[What the task requires] Some of the lines below need repeating. Reproduce exactly those between the lines holding "5. Could a hook" and "8 slots. The", inclusive.

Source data
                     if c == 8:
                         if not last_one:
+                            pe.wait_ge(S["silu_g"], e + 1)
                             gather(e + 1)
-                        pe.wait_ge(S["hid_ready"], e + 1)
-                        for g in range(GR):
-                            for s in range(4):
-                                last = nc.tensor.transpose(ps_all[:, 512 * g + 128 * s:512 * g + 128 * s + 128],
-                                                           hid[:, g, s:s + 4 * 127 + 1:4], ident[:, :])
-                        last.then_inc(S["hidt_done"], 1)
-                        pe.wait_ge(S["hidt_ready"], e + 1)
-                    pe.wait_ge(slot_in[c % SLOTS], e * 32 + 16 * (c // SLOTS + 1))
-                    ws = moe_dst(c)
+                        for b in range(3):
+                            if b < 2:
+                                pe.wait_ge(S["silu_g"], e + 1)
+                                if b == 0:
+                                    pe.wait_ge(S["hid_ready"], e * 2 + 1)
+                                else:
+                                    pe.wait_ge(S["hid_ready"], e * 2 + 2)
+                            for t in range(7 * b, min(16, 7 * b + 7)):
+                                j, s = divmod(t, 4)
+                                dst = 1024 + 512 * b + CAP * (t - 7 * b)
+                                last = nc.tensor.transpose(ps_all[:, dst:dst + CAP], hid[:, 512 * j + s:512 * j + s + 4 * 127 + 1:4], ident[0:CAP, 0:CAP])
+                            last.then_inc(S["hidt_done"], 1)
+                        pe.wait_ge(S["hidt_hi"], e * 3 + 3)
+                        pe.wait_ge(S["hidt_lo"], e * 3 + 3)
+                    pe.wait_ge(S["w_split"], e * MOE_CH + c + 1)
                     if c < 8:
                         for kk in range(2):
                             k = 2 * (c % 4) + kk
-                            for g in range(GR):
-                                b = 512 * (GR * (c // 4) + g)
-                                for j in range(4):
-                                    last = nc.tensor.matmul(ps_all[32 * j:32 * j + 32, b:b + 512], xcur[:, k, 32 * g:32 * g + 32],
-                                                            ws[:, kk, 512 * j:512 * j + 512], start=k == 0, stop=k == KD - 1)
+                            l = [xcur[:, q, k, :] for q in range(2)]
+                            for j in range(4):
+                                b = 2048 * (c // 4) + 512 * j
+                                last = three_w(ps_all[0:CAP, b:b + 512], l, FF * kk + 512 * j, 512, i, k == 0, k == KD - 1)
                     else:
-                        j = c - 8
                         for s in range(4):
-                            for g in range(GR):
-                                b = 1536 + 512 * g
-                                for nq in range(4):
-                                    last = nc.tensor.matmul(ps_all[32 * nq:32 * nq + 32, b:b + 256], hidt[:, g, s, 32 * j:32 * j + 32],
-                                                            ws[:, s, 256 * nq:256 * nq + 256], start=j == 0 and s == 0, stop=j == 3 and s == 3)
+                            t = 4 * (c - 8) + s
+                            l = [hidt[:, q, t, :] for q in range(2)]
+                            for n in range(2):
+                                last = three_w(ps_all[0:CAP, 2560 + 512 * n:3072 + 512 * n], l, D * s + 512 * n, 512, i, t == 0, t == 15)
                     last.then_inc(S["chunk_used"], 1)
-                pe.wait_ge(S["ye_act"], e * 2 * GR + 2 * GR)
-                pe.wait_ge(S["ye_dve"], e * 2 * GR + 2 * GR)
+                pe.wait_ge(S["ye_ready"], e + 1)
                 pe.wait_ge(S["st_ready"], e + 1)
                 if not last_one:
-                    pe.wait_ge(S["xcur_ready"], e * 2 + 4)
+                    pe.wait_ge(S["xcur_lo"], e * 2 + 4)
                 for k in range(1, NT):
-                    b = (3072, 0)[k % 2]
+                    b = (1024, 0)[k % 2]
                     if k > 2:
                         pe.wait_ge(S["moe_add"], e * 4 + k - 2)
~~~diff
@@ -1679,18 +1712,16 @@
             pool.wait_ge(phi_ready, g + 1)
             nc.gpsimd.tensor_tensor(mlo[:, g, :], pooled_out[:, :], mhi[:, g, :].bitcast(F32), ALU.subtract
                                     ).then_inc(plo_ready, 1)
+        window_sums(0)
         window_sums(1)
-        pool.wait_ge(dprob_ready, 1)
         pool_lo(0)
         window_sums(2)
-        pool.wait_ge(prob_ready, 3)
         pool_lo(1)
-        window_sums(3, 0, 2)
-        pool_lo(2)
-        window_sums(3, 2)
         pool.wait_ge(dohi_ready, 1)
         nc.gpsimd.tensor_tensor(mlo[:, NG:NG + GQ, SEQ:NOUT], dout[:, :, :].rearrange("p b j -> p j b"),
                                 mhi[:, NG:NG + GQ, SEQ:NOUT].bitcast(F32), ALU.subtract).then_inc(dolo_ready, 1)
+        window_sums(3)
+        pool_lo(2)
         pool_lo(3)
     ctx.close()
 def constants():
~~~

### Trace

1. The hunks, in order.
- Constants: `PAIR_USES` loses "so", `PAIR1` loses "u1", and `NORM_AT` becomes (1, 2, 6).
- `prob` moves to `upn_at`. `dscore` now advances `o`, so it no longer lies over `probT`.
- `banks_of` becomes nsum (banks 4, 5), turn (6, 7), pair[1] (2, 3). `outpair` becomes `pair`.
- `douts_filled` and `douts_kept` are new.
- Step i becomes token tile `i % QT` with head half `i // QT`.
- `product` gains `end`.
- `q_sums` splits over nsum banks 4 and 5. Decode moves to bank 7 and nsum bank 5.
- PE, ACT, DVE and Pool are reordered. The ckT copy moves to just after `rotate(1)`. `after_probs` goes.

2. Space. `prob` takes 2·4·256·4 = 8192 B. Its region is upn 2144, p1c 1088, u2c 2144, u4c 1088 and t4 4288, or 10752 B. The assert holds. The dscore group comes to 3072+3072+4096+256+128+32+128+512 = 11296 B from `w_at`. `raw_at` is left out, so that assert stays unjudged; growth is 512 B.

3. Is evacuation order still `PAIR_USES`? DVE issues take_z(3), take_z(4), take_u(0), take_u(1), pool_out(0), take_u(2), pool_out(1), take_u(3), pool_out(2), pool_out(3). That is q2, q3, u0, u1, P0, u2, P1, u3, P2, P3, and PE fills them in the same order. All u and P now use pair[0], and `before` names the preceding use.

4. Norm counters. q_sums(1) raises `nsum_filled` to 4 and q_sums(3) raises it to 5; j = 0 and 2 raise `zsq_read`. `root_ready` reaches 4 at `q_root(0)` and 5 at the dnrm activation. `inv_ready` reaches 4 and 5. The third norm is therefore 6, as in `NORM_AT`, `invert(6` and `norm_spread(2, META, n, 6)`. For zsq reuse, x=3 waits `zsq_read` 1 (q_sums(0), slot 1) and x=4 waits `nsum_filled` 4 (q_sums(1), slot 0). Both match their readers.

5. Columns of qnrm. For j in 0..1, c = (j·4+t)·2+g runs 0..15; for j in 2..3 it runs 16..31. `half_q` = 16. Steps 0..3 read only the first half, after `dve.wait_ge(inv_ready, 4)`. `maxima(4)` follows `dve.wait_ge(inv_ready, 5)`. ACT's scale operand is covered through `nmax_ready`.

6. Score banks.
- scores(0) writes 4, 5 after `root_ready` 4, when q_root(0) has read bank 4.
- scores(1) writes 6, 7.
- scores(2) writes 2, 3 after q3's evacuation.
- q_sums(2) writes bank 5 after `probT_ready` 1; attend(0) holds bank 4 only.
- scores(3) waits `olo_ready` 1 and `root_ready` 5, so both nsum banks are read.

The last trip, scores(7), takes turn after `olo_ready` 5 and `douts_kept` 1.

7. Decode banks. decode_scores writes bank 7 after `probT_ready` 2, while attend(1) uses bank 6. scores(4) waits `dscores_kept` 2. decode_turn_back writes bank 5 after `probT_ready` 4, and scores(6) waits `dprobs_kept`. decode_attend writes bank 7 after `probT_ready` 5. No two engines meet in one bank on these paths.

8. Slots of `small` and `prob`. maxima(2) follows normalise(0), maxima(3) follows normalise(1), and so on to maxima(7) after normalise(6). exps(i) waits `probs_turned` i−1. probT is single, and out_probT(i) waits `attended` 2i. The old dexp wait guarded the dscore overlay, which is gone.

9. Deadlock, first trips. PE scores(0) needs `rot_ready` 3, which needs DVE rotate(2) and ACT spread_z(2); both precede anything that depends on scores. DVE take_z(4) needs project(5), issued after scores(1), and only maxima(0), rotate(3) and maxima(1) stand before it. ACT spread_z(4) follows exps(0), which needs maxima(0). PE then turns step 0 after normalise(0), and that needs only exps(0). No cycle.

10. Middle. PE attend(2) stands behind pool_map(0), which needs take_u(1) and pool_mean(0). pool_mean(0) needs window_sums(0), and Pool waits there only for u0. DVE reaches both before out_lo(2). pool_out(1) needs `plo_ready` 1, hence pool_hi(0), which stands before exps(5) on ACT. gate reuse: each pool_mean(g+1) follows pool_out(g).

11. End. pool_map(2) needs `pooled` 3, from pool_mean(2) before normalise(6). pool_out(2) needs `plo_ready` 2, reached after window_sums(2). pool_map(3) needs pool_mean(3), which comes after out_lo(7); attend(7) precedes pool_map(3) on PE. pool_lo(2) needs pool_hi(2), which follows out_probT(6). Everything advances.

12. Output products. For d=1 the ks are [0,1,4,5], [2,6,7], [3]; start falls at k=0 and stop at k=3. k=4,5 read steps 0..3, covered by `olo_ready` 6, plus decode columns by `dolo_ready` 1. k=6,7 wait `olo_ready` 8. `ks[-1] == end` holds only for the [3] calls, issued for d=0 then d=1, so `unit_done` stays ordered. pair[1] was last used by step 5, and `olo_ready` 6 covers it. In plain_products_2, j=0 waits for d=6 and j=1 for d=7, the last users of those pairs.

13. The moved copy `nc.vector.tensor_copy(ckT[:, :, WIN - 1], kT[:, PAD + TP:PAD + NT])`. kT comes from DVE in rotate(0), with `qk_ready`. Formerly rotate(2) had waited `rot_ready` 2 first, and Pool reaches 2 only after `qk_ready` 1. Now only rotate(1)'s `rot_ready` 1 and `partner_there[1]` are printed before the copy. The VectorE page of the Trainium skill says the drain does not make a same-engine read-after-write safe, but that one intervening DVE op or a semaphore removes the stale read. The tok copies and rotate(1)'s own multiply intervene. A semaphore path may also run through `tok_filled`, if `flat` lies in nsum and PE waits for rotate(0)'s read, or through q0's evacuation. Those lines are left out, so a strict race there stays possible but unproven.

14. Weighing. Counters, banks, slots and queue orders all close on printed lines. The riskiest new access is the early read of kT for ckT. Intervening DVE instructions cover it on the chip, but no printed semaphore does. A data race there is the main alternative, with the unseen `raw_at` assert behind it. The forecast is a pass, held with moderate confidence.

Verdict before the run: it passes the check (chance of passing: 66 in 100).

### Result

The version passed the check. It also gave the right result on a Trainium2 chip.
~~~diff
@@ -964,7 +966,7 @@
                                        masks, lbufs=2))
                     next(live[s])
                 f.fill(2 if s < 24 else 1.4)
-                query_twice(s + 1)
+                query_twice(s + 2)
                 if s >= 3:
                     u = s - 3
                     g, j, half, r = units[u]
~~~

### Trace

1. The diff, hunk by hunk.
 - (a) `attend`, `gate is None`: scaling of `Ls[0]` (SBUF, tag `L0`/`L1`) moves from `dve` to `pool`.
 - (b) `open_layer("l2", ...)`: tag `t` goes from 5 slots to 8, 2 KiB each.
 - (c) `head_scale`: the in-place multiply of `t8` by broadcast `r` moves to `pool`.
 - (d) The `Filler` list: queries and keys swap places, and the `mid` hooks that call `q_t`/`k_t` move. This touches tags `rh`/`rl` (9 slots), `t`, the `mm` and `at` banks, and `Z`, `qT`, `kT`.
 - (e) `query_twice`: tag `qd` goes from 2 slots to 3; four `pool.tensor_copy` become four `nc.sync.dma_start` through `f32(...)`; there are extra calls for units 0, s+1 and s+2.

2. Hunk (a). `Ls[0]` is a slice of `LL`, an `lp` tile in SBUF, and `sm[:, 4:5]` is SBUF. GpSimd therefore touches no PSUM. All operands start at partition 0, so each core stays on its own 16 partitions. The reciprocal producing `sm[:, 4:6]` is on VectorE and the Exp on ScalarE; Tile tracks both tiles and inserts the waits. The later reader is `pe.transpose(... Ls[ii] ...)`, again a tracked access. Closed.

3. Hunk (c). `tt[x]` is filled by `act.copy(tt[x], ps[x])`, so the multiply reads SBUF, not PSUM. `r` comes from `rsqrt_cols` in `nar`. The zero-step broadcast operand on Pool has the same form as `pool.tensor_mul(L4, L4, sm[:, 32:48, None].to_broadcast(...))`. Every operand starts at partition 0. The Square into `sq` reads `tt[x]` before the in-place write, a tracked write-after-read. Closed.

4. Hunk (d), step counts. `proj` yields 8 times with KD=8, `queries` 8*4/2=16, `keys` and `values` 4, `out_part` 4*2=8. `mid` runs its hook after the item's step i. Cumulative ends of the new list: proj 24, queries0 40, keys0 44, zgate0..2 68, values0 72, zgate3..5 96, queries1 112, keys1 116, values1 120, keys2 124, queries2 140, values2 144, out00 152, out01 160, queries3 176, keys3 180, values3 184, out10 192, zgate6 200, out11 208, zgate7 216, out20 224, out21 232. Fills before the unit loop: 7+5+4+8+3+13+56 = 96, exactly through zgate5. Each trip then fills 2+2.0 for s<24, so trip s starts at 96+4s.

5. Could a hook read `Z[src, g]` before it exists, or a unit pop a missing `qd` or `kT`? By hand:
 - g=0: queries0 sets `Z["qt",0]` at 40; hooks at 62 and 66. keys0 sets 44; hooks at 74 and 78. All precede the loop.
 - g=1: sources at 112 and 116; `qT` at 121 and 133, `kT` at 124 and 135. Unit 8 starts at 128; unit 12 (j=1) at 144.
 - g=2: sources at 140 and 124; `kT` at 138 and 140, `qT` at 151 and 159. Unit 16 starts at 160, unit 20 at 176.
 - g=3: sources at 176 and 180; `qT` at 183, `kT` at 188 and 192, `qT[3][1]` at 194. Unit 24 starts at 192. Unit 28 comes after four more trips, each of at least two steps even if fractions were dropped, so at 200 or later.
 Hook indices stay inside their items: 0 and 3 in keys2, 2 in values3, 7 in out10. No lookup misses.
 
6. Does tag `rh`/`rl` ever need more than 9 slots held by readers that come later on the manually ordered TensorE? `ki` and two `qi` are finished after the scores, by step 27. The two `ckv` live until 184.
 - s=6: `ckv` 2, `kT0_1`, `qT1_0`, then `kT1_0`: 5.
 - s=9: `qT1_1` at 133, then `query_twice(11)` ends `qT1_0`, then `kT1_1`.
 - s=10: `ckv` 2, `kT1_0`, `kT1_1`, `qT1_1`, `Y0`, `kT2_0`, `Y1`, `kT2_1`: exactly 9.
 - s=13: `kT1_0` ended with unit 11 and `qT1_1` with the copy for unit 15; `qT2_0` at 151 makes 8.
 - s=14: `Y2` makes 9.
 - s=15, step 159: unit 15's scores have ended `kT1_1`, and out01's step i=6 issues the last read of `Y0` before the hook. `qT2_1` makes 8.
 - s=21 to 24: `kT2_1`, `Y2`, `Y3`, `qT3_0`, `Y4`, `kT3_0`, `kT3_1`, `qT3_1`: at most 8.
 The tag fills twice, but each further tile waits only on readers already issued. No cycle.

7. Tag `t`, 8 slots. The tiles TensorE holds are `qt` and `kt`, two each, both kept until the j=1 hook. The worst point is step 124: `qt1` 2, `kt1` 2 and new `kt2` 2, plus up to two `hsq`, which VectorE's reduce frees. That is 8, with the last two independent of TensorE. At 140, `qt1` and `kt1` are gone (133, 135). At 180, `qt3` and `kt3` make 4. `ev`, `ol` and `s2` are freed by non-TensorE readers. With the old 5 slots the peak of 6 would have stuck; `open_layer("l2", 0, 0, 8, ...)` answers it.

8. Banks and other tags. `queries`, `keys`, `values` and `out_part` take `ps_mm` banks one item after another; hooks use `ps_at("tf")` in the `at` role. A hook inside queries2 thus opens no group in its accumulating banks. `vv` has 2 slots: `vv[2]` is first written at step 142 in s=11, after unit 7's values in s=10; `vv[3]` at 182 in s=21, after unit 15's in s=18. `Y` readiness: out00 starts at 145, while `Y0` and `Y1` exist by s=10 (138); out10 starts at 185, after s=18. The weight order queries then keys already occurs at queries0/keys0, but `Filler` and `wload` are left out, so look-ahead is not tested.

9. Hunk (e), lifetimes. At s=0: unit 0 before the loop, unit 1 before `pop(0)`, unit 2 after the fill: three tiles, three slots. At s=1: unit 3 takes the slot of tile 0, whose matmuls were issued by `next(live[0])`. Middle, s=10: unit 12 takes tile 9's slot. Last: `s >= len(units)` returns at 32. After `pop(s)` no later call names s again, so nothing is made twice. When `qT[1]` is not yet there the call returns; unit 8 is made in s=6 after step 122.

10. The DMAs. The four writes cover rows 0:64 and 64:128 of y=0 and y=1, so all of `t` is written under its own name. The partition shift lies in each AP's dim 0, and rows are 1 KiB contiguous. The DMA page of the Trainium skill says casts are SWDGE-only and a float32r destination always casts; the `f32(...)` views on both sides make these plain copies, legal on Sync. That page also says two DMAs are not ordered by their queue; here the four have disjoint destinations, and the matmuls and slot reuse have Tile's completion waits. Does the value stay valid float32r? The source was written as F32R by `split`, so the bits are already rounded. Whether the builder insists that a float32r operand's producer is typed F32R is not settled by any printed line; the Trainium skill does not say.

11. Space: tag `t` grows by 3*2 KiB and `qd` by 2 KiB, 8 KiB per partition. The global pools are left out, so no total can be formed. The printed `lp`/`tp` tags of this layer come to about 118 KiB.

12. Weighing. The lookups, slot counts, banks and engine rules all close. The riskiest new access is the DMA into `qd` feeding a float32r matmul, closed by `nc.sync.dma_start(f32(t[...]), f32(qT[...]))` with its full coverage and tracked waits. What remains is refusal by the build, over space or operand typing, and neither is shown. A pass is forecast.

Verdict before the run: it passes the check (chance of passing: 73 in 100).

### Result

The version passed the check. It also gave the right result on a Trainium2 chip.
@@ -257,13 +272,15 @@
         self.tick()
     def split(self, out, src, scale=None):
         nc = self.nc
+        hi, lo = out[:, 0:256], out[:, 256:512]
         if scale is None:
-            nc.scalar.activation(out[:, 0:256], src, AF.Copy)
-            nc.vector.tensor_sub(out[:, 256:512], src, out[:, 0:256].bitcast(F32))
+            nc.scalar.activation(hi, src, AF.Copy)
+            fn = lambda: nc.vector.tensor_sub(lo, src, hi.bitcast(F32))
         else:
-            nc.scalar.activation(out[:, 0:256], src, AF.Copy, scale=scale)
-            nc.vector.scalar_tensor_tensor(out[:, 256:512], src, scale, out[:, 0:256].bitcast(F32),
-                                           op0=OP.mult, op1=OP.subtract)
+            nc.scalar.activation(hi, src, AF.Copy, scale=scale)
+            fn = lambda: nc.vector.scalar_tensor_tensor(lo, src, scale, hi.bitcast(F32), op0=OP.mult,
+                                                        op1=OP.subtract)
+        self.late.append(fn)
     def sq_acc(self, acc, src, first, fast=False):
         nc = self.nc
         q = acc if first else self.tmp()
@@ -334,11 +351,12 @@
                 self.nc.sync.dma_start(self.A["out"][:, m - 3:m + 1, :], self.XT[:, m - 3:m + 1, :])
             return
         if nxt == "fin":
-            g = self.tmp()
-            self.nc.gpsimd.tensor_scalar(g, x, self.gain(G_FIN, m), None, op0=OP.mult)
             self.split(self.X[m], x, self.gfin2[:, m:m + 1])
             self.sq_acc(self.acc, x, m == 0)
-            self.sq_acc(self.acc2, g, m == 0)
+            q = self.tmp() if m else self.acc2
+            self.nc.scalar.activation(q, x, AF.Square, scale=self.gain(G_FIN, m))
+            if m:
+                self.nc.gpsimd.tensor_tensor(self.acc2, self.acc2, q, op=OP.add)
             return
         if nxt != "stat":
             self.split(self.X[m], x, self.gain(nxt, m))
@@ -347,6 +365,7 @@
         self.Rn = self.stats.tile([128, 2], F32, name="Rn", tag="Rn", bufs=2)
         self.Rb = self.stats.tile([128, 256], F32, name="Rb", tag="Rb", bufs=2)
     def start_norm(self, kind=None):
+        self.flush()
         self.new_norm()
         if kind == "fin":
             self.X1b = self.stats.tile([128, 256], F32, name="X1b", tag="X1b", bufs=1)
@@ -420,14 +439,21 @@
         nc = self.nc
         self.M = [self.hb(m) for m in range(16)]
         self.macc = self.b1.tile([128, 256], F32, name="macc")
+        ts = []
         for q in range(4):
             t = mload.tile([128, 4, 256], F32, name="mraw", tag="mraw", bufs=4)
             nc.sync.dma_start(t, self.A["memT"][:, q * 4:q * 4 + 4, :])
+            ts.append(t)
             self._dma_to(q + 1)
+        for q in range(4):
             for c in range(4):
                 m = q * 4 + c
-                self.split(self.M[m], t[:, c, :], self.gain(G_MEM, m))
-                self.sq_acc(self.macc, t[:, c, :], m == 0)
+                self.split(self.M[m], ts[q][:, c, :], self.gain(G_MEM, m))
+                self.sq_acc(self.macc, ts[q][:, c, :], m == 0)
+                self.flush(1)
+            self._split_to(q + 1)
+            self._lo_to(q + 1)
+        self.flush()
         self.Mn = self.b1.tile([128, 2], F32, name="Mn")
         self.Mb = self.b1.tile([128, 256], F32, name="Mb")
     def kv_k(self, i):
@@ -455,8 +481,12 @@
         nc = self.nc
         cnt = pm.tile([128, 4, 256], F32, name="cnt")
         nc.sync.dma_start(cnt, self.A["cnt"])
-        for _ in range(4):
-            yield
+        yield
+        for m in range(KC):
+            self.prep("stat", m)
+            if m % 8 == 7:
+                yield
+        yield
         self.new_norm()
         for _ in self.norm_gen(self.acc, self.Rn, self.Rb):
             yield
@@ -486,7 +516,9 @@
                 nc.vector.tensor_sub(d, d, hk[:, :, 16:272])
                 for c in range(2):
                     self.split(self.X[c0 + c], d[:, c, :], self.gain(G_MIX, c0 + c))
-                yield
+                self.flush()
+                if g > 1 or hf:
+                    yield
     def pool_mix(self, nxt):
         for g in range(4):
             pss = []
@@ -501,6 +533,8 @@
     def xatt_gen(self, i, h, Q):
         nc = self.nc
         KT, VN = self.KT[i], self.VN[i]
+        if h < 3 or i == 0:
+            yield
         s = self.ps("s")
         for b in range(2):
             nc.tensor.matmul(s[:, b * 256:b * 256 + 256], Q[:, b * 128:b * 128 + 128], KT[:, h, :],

[Task solution]
5. Could a hook read `Z[src, g]` before it exists, or a unit pop a missing `qd` or `kT`? By hand:
 - g=0: queries0 sets `Z["qt",0]` at 40; hooks at 62 and 66. keys0 sets 44; hooks at 74 and 78. All precede the loop.
 - g=1: sources at 112 and 116; `qT` at 121 and 133, `kT` at 124 and 135. Unit 8 starts at 128; unit 12 (j=1) at 144.
 - g=2: sources at 140 and 124; `kT` at 138 and 140, `qT` at 151 and 159. Unit 16 starts at 160, unit 20 at 176.
 - g=3: sources at 176 and 180; `qT` at 183, `kT` at 188 and 192, `qT[3][1]` at 194. Unit 24 starts at 192. Unit 28 comes after four more trips, each of at least two steps even if fractions were dropped, so at 200 or later.
 Hook indices stay inside their items: 0 and 3 in keys2, 2 in values3, 7 in out10. No lookup misses.
 
6. Does tag `rh`/`rl` ever need more than 9 slots held by readers that come later on the manually ordered TensorE? `ki` and two `qi` are finished after the scores, by step 27. The two `ckv` live until 184.
 - s=6: `ckv` 2, `kT0_1`, `qT1_0`, then `kT1_0`: 5.
 - s=9: `qT1_1` at 133, then `query_twice(11)` ends `qT1_0`, then `kT1_1`.
 - s=10: `ckv` 2, `kT1_0`, `kT1_1`, `qT1_1`, `Y0`, `kT2_0`, `Y1`, `kT2_1`: exactly 9.
 - s=13: `kT1_0` ended with unit 11 and `qT1_1` with the copy for unit 15; `qT2_0` at 151 makes 8.
 - s=14: `Y2` makes 9.
 - s=15, step 159: unit 15's scores have ended `kT1_1`, and out01's step i=6 issues the last read of `Y0` before the hook. `qT2_1` makes 8.
 - s=21 to 24: `kT2_1`, `Y2`, `Y3`, `qT3_0`, `Y4`, `kT3_0`, `kT3_1`, `qT3_1`: at most 8.
 The tag fills twice, but each further tile waits only on readers already issued. No cycle.

7. Tag `t`, 8 slots. The tiles TensorE holds are `qt` and `kt`, two each, both kept until the j=1 hook. The worst point is step 124: `qt1` 2, `kt1` 2 and new `kt2` 2, plus up to two `hsq`, which VectorE's reduce frees. That is 8, with the last two independent of TensorE. At 140, `qt1` and `kt1` are gone (133, 135). At 180, `qt3` and `kt3` make 4. `ev`, `ol` and `s2` are freed by non-TensorE readers. With the old 5 slots the peak of 6 would have stuck; `open_layer("l2", 0, 0, 8, ...)` answers it.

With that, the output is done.